* Assignment
Exactly as they appear, copy the lines from the start of the entries below to the line containing "N_BRANCH = 3", both ends included.
§
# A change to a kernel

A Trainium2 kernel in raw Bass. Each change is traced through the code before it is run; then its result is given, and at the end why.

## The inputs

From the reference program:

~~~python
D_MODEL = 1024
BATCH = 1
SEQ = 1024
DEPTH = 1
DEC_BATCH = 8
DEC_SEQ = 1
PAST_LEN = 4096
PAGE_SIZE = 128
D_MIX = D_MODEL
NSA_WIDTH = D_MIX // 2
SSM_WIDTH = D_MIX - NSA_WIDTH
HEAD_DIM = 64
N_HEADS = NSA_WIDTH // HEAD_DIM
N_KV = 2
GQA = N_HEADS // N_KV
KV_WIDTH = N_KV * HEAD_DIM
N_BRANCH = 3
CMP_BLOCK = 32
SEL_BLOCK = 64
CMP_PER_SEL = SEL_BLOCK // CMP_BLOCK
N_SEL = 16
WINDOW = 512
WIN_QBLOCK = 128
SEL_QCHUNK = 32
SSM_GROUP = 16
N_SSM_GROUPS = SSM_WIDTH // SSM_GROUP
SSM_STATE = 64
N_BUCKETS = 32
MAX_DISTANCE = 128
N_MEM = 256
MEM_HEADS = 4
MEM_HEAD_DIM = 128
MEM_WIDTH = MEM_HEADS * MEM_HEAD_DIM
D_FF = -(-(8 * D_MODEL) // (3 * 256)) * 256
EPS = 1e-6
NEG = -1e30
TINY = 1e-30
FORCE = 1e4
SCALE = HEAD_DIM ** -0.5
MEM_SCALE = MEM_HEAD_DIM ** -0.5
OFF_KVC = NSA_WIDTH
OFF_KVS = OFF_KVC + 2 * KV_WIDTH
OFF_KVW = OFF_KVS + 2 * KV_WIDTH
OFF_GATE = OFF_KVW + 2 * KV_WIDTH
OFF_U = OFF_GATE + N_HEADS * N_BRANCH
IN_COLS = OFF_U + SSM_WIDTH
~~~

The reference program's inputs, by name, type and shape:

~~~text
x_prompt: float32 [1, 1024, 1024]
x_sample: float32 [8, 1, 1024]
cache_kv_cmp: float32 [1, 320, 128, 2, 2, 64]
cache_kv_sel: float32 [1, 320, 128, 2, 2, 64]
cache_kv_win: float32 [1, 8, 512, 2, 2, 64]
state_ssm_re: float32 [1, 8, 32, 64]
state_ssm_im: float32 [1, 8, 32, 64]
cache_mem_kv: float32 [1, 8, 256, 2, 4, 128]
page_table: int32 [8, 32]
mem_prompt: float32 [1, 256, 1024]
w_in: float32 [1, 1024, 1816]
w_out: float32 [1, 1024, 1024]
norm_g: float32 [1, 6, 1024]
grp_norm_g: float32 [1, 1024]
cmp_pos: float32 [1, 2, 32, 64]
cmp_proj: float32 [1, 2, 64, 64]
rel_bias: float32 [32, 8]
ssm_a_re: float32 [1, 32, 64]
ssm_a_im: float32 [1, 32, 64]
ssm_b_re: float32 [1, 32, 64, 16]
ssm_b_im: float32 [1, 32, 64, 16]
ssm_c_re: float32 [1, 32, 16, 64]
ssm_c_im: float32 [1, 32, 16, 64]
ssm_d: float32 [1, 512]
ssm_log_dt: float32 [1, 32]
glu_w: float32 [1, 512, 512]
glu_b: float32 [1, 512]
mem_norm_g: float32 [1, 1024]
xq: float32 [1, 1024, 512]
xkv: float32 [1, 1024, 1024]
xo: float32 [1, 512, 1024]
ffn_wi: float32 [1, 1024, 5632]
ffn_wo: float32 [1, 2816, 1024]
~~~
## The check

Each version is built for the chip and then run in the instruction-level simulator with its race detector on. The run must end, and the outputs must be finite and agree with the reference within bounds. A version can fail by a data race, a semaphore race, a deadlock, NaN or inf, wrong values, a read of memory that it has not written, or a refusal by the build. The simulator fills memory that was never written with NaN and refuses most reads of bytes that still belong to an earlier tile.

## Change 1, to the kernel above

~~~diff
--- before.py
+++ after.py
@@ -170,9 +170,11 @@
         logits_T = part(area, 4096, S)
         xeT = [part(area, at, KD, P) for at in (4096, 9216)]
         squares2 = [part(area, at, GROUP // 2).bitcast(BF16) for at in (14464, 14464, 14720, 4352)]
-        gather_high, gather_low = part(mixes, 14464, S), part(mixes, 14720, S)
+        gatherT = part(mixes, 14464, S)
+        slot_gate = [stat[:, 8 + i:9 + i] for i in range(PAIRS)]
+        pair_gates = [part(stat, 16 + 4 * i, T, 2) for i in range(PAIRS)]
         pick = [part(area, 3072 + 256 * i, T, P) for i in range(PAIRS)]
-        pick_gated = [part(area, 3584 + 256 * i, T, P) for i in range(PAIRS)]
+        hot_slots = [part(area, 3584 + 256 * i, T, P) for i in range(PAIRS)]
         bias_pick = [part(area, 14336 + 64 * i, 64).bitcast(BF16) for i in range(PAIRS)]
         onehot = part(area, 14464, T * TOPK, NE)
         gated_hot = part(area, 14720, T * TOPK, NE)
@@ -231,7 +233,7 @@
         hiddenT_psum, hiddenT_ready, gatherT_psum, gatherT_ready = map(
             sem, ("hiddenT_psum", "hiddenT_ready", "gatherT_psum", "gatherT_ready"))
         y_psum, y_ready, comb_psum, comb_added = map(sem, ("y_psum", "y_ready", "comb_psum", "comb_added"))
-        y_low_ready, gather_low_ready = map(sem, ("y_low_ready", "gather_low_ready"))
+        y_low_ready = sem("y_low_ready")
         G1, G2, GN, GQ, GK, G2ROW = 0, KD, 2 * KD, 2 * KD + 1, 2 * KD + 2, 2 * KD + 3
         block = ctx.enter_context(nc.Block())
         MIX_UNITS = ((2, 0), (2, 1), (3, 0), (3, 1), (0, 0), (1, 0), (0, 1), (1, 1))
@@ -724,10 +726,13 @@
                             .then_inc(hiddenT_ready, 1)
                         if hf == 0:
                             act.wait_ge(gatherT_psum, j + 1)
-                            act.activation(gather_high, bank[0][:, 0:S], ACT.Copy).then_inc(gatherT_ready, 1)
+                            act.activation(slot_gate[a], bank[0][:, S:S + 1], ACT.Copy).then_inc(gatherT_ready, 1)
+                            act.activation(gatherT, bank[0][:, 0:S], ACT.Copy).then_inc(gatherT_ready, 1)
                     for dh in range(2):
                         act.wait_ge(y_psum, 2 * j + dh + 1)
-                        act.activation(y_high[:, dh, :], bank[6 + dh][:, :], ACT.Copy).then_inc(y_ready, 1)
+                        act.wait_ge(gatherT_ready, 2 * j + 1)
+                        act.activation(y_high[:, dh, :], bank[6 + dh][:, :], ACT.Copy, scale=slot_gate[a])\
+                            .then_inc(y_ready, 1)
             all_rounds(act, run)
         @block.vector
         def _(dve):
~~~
§
* Result of this task
# A change to a kernel

A Trainium2 kernel in raw Bass. Each change is traced through the code before it is run; then its result is given, and at the end why.

## The inputs

From the reference program:

~~~python
D_MODEL = 1024
BATCH = 1
SEQ = 1024
DEPTH = 1
DEC_BATCH = 8
DEC_SEQ = 1
PAST_LEN = 4096
PAGE_SIZE = 128
D_MIX = D_MODEL
NSA_WIDTH = D_MIX // 2
SSM_WIDTH = D_MIX - NSA_WIDTH
HEAD_DIM = 64
N_HEADS = NSA_WIDTH // HEAD_DIM
N_KV = 2
GQA = N_HEADS // N_KV
KV_WIDTH = N_KV * HEAD_DIM
N_BRANCH = 3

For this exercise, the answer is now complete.